Exactly the lines from the start of the data through the line containing "LRU_C = 8.0" should be output, with both ends kept and nothing added.

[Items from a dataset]
........

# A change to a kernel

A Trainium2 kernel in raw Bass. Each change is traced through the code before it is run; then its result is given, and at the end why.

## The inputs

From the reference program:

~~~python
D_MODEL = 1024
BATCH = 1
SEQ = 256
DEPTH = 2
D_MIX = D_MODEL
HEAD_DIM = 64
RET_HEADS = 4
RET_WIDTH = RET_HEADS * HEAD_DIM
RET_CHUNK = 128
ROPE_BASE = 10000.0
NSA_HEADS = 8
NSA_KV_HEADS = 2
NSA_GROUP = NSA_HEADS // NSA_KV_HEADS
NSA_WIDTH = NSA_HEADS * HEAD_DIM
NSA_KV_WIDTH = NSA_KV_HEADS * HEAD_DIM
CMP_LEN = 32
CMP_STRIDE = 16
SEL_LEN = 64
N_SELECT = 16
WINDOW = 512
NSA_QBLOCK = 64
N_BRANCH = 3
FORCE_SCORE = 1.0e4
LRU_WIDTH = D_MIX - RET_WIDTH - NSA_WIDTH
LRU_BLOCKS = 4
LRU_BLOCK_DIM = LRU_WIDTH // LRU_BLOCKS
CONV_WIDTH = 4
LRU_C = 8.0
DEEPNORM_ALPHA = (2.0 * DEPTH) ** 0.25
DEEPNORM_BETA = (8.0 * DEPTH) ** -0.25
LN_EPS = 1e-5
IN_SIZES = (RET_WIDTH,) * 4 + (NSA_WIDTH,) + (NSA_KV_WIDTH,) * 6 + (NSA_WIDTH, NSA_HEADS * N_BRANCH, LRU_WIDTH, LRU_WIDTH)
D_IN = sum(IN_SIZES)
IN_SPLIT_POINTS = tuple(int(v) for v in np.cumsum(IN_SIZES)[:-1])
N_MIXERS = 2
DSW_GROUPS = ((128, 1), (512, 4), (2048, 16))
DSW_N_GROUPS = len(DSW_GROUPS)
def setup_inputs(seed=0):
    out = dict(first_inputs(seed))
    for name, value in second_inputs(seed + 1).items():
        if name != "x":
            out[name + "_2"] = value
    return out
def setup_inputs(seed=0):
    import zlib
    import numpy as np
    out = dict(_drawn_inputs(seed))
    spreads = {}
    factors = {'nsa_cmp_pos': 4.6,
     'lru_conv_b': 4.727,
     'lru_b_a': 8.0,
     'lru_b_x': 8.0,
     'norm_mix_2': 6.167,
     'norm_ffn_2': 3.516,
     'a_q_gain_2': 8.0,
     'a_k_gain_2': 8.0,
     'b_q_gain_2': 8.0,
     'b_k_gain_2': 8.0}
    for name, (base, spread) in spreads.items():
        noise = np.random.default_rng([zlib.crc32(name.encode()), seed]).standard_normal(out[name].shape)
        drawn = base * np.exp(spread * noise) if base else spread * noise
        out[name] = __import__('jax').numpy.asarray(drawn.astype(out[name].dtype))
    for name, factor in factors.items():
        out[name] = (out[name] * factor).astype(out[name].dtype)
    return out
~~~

........

• Solution to the problem:
# A change to a kernel

A Trainium2 kernel in raw Bass. Each change is traced through the code before it is run; then its result is given, and at the end why.

## The inputs

From the reference program:

~~~python
D_MODEL = 1024
BATCH = 1
SEQ = 256
DEPTH = 2
D_MIX = D_MODEL
HEAD_DIM = 64
RET_HEADS = 4
RET_WIDTH = RET_HEADS * HEAD_DIM
RET_CHUNK = 128
ROPE_BASE = 10000.0
NSA_HEADS = 8
NSA_KV_HEADS = 2
NSA_GROUP = NSA_HEADS // NSA_KV_HEADS
NSA_WIDTH = NSA_HEADS * HEAD_DIM
NSA_KV_WIDTH = NSA_KV_HEADS * HEAD_DIM
CMP_LEN = 32
CMP_STRIDE = 16
SEL_LEN = 64
N_SELECT = 16
WINDOW = 512
NSA_QBLOCK = 64
N_BRANCH = 3
FORCE_SCORE = 1.0e4
LRU_WIDTH = D_MIX - RET_WIDTH - NSA_WIDTH
LRU_BLOCKS = 4
LRU_BLOCK_DIM = LRU_WIDTH // LRU_BLOCKS
CONV_WIDTH = 4
LRU_C = 8.0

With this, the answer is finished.